Problem statement. Go through the records below and report each line with "issued" in it.

Available data.
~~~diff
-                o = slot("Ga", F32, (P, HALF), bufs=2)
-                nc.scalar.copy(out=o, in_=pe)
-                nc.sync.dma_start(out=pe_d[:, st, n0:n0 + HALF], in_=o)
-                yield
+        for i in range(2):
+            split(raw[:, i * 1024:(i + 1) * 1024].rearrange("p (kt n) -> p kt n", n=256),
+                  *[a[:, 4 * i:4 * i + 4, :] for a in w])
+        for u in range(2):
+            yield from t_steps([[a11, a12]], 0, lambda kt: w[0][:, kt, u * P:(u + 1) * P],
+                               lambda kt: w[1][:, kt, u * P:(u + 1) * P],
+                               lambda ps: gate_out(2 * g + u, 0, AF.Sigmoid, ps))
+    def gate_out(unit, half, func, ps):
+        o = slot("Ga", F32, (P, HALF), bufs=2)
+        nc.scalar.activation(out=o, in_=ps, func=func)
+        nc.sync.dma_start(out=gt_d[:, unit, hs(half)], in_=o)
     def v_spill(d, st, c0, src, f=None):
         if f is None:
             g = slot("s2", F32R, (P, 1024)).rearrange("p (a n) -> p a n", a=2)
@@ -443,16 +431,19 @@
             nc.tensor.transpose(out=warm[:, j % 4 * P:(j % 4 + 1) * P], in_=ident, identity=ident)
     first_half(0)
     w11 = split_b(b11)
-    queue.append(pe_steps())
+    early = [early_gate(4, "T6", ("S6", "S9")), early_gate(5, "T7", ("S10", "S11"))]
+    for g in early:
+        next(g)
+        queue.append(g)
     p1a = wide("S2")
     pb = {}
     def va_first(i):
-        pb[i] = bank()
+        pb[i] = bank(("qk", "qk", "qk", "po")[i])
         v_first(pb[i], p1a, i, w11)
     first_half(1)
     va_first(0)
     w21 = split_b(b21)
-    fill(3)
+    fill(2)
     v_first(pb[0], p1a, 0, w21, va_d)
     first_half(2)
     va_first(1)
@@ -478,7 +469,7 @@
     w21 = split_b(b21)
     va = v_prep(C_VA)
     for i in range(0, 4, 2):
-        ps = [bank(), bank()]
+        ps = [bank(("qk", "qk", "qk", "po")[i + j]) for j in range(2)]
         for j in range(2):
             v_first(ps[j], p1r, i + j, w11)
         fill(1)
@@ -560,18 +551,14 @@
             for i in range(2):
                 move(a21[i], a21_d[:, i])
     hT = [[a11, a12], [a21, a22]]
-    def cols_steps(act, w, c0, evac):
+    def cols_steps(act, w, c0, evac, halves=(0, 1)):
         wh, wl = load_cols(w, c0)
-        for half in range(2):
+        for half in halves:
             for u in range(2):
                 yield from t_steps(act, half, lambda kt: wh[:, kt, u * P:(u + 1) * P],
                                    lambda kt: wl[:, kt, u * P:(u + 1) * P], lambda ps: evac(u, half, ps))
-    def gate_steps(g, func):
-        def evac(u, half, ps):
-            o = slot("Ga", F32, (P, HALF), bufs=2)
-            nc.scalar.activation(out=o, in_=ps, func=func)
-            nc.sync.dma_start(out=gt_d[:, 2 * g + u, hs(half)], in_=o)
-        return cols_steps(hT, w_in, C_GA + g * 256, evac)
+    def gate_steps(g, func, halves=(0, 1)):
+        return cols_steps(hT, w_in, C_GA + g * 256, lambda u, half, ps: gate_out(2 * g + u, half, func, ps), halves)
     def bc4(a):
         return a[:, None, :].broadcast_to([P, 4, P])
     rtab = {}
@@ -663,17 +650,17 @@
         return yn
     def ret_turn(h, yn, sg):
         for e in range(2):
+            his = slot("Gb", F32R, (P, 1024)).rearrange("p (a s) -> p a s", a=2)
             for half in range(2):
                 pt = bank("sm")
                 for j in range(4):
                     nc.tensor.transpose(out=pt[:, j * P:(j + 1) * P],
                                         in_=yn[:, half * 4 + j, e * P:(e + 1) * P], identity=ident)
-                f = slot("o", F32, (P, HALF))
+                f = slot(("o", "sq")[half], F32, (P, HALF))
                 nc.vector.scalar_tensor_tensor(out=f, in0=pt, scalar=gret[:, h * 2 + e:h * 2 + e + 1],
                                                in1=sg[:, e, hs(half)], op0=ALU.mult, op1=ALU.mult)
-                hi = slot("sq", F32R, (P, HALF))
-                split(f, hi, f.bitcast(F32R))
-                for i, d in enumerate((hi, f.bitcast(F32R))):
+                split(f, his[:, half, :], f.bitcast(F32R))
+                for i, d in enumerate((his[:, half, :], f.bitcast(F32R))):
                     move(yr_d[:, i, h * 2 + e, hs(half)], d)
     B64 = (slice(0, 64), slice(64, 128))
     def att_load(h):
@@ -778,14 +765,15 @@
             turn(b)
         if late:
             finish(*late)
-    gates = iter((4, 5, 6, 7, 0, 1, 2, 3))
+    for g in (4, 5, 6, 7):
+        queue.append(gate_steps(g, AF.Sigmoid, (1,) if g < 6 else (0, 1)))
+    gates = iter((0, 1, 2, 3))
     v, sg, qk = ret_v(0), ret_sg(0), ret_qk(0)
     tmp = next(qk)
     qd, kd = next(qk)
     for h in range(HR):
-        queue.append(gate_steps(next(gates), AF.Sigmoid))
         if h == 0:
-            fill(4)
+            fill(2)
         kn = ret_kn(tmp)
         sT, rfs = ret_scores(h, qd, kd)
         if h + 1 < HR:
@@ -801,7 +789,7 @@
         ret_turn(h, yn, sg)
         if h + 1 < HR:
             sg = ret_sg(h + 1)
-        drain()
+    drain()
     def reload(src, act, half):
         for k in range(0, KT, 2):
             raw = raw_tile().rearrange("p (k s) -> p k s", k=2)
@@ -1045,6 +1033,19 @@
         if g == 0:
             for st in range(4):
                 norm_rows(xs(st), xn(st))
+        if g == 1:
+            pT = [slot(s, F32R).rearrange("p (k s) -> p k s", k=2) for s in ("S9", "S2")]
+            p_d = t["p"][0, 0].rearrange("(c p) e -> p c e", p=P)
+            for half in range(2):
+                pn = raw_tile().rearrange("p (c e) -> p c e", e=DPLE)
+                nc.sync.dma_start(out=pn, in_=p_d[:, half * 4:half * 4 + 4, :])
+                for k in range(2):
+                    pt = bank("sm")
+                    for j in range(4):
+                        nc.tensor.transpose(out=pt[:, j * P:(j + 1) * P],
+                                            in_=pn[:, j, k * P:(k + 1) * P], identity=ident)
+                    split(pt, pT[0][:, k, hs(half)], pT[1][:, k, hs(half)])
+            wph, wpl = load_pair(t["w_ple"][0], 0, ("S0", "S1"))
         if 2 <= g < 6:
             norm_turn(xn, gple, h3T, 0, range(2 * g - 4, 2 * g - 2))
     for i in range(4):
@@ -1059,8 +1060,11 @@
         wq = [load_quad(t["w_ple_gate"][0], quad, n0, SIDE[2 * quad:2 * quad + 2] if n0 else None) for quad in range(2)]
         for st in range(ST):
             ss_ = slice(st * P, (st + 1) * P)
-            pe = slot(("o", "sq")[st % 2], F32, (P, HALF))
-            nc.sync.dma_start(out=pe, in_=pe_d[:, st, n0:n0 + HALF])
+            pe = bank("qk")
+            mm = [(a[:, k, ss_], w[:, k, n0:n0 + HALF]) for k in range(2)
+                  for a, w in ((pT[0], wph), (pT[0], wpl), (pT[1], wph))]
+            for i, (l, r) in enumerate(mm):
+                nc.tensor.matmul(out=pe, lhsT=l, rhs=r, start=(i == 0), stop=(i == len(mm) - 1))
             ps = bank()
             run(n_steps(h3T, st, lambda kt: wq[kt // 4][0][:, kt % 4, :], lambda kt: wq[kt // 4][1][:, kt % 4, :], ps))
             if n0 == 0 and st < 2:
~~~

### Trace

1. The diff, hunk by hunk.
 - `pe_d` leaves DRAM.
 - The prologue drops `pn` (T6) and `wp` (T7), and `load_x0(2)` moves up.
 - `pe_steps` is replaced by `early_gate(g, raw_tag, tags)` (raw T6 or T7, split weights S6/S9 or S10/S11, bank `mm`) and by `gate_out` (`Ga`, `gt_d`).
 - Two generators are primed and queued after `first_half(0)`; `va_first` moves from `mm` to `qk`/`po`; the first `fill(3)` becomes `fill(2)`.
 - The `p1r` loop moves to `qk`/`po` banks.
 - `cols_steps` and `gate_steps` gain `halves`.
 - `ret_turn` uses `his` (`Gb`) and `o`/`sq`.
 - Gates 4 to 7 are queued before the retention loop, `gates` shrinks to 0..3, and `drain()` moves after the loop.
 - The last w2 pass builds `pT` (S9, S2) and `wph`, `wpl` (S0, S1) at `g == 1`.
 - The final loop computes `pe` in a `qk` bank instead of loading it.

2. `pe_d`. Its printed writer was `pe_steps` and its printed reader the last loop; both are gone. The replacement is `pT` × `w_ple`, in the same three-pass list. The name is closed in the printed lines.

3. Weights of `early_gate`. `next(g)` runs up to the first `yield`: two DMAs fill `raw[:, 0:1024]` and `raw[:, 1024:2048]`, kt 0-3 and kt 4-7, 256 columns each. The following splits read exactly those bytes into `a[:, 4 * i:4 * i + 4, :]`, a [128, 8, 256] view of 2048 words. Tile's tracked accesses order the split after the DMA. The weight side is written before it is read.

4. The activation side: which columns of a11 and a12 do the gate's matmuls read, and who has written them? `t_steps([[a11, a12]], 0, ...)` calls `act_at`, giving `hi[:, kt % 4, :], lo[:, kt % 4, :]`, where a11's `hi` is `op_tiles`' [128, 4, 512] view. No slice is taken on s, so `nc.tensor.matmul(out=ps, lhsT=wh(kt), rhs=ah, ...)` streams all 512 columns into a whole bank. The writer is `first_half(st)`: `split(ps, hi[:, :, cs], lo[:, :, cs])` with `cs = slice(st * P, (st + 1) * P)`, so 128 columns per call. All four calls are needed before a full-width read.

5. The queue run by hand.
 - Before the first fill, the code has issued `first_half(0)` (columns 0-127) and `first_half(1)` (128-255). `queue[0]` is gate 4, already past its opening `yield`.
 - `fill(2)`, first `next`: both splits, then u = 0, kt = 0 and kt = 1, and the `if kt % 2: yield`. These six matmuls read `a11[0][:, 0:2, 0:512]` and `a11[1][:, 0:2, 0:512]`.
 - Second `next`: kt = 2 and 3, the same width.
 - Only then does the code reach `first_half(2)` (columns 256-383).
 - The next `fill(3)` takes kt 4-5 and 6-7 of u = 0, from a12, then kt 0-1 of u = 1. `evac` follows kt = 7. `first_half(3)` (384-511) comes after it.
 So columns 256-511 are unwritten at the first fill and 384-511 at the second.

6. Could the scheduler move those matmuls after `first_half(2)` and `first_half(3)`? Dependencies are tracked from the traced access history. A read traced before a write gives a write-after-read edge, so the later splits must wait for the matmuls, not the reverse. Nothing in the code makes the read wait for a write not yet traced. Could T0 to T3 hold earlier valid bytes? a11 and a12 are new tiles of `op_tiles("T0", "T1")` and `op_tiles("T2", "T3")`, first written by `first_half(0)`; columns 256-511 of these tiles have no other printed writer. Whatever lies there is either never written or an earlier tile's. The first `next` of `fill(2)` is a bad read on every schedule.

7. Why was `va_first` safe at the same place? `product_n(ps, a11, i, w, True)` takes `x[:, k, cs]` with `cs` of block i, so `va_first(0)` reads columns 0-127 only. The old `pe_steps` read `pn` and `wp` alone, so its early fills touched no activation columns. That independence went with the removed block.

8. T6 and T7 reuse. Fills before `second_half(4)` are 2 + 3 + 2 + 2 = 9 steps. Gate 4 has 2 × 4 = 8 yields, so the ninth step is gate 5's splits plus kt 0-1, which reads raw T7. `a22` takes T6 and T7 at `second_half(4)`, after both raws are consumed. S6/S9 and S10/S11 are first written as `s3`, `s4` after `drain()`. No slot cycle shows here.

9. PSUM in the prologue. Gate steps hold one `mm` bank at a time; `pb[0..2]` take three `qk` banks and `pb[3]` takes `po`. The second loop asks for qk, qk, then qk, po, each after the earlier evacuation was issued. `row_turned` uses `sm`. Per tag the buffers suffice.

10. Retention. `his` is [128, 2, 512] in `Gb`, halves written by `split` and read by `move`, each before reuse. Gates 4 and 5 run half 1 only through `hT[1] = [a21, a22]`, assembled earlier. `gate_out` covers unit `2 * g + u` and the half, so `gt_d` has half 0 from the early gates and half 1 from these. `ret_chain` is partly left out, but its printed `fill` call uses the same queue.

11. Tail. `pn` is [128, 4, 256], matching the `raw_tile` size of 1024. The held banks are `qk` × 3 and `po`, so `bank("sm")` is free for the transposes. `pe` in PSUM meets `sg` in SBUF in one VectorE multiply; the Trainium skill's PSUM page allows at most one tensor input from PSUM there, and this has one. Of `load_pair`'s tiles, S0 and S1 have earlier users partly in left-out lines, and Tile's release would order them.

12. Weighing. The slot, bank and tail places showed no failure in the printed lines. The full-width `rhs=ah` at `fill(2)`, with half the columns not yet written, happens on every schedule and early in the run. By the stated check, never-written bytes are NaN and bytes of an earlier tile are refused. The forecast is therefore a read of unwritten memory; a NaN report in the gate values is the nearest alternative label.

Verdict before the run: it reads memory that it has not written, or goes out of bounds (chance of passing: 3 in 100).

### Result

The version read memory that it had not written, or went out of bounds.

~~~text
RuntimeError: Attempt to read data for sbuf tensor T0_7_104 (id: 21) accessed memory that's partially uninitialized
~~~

Task response.
 - Before the first fill, the code has issued `first_half(0)` (columns 0-127) and `first_half(1)` (128-255). `queue[0]` is gate 4, already past its opening `yield`.
9. PSUM in the prologue. Gate steps hold one `mm` bank at a time; `pb[0..2]` take three `qk` banks and `pb[3]` takes `po`. The second loop asks for qk, qk, then qk, po, each after the earlier evacuation was issued. `row_turned` uses `sm`. Per tag the buffers suffice.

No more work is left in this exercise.